Recorded data:
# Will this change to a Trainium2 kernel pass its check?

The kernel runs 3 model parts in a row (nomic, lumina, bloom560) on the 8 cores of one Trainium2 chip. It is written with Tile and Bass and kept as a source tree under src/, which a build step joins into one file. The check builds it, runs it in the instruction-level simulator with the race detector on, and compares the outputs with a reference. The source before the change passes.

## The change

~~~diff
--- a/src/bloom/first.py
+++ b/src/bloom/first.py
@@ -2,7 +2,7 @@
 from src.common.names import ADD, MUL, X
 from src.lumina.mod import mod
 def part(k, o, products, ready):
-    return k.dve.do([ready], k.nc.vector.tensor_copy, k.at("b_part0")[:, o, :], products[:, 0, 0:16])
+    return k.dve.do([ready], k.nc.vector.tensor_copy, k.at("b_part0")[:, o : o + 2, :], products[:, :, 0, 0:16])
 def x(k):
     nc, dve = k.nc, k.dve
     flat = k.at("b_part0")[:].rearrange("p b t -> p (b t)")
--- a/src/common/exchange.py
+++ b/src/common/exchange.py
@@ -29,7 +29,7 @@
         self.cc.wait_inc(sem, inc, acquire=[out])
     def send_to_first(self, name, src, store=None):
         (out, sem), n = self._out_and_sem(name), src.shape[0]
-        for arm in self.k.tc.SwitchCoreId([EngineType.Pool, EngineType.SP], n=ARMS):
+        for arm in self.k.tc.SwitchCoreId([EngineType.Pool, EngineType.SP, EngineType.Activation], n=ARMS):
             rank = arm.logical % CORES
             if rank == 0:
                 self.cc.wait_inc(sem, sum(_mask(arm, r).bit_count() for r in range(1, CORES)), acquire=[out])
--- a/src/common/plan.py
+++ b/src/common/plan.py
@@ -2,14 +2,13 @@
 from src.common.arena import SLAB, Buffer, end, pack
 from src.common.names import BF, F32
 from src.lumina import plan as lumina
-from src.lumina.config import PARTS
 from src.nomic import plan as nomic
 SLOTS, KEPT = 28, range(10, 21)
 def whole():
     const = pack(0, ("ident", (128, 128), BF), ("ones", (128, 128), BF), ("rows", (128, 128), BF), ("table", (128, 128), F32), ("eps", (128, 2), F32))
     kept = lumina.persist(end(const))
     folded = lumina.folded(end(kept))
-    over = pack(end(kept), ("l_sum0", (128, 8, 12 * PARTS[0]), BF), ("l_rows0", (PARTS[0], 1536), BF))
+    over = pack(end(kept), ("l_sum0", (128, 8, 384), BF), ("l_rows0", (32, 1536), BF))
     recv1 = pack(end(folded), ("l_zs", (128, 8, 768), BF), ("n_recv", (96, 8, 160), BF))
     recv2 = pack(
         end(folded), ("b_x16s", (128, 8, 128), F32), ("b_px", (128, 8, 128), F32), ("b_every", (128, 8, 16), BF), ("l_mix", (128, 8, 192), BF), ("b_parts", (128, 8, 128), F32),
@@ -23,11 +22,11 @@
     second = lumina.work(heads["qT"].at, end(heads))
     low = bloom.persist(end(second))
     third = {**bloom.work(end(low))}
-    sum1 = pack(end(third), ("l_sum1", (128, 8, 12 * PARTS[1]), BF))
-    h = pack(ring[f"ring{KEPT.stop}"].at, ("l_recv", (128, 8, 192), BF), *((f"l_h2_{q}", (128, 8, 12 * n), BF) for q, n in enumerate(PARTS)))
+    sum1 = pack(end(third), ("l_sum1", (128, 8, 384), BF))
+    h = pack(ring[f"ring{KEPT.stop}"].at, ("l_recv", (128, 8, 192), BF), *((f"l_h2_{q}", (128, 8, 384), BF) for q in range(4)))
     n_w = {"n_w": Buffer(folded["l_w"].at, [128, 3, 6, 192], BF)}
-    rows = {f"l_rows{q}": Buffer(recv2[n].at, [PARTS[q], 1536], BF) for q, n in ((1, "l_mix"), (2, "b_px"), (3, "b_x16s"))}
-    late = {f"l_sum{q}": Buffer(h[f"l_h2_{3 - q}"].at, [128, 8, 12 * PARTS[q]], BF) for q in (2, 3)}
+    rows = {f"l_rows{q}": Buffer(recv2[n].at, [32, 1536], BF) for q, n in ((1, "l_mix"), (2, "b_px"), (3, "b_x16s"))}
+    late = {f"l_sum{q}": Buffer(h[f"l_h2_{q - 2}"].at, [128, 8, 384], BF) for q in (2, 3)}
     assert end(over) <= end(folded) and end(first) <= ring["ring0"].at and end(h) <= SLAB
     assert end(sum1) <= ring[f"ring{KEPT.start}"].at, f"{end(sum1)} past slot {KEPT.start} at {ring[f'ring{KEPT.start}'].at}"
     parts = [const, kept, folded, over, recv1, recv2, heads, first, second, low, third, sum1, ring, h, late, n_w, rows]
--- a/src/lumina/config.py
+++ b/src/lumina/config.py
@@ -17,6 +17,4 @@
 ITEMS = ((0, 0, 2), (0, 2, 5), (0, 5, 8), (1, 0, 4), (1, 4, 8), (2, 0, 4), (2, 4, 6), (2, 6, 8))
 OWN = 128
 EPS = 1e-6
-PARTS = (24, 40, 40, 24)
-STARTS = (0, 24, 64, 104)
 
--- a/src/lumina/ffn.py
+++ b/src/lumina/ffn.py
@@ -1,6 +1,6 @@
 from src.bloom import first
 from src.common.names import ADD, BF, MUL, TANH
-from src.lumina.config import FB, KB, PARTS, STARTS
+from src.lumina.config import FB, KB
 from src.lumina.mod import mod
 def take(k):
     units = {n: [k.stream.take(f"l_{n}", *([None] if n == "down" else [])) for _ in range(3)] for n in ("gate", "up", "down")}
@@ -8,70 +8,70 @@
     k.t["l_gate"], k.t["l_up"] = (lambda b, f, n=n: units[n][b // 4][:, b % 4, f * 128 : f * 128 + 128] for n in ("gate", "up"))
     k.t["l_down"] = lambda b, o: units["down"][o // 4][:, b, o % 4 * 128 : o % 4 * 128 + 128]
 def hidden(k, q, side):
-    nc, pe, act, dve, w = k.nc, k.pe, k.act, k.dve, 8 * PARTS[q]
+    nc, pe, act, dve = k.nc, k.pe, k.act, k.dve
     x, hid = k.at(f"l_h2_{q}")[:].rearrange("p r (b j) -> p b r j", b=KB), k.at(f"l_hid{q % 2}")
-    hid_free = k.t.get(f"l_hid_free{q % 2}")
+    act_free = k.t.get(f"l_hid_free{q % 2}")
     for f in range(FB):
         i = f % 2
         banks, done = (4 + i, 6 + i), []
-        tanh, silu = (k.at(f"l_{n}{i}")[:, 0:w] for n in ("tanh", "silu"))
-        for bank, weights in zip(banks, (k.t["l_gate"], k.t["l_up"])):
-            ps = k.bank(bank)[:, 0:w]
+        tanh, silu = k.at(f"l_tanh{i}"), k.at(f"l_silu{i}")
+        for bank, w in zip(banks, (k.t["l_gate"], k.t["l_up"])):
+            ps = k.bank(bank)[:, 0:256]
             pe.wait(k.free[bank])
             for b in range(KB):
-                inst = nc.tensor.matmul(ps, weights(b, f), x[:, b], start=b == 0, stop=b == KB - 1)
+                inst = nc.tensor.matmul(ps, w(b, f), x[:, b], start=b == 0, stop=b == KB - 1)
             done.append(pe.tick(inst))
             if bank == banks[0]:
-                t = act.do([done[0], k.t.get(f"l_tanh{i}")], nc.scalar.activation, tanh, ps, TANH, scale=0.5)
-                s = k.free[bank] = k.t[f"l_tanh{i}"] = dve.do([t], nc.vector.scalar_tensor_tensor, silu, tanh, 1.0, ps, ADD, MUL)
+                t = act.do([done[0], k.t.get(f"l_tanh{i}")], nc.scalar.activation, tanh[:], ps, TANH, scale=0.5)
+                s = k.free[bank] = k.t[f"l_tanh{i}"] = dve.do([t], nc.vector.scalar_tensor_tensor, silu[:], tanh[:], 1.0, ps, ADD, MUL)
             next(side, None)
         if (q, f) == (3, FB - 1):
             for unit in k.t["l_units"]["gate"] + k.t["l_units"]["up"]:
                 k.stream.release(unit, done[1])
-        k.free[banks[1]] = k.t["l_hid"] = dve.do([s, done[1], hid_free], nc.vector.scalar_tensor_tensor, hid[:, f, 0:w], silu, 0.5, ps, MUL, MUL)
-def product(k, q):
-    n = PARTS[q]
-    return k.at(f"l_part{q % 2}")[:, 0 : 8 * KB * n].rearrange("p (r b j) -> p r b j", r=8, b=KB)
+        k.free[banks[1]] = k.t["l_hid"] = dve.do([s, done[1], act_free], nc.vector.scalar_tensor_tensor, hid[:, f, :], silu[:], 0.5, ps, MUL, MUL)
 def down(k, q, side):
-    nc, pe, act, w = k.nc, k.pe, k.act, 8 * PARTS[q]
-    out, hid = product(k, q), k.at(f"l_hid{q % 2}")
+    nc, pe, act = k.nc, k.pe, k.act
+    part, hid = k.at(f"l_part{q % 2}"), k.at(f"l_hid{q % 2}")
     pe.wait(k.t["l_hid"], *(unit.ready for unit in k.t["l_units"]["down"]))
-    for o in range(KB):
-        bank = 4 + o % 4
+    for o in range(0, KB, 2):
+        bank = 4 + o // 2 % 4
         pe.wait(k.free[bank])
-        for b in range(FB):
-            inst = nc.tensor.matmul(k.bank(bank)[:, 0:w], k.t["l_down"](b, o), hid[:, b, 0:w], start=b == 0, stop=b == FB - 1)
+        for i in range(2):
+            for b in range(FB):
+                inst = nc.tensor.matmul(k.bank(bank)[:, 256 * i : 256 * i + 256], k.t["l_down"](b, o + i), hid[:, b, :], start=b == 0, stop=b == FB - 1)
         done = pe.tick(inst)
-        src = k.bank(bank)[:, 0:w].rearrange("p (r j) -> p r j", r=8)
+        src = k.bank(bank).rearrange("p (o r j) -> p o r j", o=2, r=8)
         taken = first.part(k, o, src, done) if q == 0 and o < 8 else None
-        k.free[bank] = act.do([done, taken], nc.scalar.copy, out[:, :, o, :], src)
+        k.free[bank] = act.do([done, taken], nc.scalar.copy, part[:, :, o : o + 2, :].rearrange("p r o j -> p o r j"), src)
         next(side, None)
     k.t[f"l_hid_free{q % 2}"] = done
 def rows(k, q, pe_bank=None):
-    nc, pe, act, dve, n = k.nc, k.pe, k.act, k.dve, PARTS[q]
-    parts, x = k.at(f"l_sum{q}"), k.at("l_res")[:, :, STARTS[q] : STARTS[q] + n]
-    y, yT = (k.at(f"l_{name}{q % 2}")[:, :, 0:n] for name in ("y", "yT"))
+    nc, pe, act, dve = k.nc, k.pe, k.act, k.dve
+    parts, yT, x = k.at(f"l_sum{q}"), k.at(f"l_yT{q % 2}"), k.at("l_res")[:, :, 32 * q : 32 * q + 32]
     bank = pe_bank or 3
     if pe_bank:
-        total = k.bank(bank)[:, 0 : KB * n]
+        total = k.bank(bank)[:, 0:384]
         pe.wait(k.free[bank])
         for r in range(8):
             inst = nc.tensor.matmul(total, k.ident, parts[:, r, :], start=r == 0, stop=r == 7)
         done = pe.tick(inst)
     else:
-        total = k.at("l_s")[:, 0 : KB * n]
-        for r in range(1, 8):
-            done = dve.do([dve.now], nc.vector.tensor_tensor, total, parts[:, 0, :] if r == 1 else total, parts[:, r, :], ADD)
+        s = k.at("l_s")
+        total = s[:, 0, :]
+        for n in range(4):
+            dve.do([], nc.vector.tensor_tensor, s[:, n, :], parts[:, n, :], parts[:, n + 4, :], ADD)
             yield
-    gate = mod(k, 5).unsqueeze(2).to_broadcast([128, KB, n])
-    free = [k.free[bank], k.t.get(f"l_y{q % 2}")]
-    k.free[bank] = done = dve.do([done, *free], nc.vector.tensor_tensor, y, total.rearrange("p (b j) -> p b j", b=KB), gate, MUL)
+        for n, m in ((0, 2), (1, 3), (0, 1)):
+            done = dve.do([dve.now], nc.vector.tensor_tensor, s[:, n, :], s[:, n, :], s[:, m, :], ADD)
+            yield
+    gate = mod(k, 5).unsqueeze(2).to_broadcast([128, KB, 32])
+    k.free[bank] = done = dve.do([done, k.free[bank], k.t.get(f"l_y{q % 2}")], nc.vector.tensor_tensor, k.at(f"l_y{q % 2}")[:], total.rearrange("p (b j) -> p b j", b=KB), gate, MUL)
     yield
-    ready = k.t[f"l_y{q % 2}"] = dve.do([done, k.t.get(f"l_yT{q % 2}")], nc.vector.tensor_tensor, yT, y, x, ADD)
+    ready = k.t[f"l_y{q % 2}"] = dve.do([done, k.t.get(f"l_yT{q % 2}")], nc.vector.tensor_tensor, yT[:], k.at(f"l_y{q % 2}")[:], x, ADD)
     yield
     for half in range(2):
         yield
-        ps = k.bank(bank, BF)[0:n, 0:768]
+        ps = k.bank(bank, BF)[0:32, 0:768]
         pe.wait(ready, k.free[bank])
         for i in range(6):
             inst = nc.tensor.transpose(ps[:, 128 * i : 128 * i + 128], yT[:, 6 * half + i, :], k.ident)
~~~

Work task:
Copy each line in the entries above where "persist" turns up.

Response area:
     kept = lumina.persist(end(const))
     low = bloom.persist(end(second))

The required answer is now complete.